DATASET CONTENT »

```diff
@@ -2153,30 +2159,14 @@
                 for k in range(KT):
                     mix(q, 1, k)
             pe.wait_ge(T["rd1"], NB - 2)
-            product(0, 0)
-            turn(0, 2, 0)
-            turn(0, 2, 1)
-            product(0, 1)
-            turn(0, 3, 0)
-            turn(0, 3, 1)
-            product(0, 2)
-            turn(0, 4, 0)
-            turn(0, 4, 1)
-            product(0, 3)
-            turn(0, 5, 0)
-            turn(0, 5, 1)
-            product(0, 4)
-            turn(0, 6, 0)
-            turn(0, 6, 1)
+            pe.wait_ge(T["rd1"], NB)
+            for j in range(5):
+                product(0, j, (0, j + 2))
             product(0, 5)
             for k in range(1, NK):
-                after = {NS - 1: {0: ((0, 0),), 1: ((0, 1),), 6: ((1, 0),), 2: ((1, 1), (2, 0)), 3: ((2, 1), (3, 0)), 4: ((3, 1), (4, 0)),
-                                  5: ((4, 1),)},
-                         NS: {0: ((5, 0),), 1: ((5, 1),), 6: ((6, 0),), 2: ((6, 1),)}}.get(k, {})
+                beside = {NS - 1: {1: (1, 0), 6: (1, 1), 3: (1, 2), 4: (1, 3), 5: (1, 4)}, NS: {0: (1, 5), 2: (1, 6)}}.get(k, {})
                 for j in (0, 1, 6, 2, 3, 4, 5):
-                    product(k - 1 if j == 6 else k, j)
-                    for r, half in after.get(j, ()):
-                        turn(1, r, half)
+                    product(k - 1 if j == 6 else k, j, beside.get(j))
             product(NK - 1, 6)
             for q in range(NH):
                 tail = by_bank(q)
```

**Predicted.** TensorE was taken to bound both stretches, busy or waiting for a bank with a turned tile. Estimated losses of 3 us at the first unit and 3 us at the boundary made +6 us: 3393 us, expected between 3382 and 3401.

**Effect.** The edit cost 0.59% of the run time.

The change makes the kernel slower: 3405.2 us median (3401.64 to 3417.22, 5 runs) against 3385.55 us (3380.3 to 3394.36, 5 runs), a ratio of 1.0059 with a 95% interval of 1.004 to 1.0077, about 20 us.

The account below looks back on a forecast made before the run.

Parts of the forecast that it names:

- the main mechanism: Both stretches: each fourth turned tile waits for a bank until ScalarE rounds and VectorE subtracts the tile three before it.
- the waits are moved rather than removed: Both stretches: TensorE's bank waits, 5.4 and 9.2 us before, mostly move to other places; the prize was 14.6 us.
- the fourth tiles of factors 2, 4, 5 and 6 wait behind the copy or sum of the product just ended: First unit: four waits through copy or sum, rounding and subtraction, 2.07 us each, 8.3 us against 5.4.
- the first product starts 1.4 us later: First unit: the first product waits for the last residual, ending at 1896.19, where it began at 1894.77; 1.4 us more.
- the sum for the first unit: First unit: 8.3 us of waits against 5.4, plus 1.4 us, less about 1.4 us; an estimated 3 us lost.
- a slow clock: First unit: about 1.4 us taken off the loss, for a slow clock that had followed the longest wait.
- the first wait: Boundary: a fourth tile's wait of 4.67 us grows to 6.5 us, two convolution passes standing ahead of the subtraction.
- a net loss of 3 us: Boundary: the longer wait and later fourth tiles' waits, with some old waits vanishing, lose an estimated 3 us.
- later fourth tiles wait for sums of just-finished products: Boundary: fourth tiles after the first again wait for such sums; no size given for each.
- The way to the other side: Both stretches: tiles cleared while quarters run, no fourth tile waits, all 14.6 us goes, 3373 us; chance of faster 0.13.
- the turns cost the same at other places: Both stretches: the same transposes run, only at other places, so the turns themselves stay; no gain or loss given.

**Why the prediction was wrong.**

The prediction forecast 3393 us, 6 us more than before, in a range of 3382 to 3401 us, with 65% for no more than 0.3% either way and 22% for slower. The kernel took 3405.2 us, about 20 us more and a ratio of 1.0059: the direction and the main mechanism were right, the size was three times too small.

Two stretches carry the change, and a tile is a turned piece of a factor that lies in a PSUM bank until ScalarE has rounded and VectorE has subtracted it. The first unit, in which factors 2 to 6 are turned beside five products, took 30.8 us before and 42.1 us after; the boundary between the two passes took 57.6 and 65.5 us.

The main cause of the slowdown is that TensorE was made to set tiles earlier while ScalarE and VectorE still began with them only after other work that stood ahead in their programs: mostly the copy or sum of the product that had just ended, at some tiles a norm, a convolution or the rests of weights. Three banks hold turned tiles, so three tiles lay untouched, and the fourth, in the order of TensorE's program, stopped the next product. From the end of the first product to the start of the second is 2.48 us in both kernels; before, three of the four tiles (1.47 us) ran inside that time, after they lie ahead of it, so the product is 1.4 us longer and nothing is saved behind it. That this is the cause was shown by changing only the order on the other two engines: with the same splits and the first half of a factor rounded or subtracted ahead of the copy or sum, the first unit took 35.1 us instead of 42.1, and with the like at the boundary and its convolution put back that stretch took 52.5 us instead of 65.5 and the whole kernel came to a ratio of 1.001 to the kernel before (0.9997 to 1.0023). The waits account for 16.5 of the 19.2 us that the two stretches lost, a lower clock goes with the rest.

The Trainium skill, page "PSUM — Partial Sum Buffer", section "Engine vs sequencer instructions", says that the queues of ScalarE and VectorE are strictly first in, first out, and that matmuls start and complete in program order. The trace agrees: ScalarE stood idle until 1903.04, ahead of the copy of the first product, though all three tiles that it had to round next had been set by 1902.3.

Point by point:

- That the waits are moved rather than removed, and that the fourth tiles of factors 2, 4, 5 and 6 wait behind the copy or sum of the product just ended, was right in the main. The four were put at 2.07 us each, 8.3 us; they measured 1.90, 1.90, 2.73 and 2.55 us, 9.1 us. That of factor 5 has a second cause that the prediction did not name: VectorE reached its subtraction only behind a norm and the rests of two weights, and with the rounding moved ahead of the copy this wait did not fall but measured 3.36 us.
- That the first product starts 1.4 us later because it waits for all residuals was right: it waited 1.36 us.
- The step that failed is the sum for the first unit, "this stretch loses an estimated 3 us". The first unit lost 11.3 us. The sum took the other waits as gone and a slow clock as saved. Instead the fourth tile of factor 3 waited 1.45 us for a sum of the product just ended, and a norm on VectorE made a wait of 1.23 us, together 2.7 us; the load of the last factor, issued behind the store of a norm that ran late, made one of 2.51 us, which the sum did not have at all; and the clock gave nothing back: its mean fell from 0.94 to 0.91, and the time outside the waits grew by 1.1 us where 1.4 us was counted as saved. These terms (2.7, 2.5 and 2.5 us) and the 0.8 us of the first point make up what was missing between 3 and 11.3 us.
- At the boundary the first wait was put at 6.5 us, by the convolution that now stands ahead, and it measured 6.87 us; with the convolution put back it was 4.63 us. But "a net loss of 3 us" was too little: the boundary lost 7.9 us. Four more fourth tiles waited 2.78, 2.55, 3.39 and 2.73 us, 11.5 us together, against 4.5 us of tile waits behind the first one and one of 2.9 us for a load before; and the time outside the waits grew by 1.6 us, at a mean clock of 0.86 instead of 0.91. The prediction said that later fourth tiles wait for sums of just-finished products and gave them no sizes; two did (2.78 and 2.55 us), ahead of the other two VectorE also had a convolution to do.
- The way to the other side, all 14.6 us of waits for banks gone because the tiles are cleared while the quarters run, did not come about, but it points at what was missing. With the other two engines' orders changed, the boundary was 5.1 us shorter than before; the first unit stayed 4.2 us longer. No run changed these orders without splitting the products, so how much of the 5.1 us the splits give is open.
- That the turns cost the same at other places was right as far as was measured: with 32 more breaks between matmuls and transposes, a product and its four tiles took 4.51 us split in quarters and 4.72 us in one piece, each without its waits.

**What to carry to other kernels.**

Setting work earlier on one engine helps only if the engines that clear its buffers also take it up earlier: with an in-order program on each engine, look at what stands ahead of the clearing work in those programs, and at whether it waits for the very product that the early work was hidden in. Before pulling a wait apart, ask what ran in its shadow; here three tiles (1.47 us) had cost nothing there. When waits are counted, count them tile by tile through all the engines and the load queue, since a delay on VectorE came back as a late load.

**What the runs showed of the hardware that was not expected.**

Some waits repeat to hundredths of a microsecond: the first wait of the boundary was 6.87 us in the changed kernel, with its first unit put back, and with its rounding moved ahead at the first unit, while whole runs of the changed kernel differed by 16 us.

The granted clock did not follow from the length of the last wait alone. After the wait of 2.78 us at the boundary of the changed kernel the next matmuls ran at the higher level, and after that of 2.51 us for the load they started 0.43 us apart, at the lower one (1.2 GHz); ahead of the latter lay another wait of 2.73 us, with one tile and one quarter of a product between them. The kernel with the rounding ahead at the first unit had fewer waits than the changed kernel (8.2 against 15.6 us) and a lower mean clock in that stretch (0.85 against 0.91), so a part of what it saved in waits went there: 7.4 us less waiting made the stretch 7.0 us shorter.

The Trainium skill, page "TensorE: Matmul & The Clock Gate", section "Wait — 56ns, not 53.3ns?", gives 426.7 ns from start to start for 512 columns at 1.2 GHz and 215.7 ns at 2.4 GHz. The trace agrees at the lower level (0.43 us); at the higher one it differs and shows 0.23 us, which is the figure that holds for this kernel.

WORK INSTRUCTIONS » Say how many lines in the entries include the string "starts", and write nothing besides that number.

RESULT OF THE TASK » 2